Input for this task below:

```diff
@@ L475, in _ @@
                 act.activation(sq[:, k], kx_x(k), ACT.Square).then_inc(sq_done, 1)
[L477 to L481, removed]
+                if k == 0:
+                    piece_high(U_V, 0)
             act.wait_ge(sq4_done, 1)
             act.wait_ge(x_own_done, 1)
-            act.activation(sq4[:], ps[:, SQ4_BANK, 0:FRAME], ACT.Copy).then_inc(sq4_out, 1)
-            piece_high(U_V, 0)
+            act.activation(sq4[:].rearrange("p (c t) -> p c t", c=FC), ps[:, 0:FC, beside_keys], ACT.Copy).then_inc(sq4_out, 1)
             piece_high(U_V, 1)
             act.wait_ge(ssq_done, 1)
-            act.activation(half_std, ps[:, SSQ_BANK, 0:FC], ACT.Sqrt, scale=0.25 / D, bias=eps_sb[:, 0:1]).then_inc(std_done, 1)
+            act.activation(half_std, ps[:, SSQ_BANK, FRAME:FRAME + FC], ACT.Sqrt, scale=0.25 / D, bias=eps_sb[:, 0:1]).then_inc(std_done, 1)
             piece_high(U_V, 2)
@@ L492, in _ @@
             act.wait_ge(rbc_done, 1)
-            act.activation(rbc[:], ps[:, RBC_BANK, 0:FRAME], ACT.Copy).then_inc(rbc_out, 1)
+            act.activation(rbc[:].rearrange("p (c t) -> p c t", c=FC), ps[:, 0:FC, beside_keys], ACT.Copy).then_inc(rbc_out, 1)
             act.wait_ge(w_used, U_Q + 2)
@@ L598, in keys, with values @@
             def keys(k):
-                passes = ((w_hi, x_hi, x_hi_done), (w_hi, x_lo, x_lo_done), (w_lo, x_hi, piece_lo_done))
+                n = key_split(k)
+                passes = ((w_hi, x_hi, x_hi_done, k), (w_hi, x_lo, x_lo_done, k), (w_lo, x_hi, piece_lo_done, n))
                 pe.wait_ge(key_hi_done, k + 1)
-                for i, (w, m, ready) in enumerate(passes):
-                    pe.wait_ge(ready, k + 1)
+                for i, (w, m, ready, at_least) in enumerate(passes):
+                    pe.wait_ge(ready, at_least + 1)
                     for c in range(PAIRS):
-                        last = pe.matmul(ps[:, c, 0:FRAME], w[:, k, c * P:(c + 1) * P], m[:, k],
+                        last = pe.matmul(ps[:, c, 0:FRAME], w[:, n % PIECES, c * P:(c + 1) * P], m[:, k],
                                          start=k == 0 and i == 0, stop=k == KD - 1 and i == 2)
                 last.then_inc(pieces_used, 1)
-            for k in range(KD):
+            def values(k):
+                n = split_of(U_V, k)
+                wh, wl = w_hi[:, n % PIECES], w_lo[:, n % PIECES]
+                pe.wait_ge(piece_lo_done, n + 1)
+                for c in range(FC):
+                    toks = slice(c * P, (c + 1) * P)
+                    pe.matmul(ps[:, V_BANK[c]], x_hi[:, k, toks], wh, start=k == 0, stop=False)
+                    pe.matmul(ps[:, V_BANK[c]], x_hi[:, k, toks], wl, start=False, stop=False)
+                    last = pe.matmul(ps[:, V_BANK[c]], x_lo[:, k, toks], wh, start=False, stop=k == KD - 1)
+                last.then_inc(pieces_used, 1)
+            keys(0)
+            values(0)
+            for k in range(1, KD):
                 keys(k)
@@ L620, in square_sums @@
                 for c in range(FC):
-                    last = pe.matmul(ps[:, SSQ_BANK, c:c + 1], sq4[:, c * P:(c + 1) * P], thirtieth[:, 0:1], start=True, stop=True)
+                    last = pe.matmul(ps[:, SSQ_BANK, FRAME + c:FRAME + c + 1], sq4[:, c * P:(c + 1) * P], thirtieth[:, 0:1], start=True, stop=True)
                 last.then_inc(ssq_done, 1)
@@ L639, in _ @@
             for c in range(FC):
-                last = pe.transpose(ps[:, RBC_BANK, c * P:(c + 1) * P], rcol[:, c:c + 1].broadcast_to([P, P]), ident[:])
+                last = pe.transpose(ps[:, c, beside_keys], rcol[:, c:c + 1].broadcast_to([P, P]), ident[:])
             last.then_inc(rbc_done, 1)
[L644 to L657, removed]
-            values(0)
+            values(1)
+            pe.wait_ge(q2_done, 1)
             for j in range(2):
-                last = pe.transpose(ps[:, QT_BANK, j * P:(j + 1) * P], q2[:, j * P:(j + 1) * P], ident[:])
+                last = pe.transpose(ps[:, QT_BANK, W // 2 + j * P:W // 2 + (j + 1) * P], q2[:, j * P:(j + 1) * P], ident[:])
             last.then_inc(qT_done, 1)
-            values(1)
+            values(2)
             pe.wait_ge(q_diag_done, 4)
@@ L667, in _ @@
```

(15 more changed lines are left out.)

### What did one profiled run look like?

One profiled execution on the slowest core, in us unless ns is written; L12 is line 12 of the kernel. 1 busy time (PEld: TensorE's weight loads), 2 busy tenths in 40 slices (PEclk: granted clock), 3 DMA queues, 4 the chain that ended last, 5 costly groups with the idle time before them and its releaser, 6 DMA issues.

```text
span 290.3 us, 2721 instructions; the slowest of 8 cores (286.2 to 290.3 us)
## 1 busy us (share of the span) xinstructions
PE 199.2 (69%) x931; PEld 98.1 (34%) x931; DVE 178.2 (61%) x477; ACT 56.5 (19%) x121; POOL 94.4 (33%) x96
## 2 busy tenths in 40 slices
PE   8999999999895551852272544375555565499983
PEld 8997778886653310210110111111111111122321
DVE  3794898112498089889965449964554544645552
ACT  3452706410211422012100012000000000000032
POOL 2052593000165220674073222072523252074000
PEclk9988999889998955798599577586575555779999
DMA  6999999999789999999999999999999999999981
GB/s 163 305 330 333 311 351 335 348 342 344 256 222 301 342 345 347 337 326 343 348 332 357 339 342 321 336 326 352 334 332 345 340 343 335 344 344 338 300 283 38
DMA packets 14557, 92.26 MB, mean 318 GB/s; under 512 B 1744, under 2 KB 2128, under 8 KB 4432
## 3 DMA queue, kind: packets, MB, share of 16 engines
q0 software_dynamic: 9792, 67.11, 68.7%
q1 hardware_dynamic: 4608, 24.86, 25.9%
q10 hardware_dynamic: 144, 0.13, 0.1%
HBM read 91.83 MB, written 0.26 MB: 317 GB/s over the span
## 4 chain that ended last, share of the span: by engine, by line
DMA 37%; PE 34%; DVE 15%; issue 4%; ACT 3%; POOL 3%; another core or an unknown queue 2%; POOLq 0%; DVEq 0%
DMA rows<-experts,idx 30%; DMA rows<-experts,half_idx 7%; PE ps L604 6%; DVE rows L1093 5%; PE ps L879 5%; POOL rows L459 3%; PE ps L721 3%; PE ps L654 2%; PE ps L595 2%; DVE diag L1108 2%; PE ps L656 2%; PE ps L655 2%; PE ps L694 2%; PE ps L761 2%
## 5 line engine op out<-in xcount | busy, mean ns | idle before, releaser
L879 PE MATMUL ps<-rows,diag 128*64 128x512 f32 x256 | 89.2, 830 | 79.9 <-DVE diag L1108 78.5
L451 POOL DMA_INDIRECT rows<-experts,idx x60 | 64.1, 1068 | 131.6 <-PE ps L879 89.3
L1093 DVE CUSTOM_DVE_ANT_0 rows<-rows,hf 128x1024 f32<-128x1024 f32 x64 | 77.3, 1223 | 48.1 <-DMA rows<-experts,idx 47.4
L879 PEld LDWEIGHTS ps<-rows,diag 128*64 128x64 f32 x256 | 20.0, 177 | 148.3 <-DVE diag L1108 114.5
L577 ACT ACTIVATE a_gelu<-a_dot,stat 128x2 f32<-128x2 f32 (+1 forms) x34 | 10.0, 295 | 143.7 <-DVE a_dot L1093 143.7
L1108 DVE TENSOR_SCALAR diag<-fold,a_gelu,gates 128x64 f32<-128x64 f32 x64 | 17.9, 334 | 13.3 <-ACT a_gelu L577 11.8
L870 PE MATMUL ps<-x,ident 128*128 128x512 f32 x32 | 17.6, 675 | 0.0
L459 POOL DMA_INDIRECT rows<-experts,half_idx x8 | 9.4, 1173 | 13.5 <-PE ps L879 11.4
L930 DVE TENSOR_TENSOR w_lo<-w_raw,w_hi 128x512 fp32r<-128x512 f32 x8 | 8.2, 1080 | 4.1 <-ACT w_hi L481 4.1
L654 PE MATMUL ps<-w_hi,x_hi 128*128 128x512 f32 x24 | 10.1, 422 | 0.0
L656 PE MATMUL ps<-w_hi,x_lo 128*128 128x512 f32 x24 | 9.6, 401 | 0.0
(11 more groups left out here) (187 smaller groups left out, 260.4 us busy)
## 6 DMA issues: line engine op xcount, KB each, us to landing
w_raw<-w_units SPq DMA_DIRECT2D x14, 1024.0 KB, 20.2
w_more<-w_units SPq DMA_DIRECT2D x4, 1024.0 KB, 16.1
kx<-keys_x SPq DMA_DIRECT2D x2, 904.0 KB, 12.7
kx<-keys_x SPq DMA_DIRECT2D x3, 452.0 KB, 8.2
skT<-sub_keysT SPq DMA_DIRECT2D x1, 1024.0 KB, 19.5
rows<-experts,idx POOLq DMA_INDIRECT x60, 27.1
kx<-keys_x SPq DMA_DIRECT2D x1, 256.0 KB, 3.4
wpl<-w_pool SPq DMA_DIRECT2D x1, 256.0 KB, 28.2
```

End of Input for this task.

• Instructions to follow: Filter the listing for the word "values" and copy every line that holds it.

• Response box:
@@ L598, in keys, with values @@
+            def values(k):
+            values(0)
-            values(0)
+            values(1)
-            values(1)
+            values(2)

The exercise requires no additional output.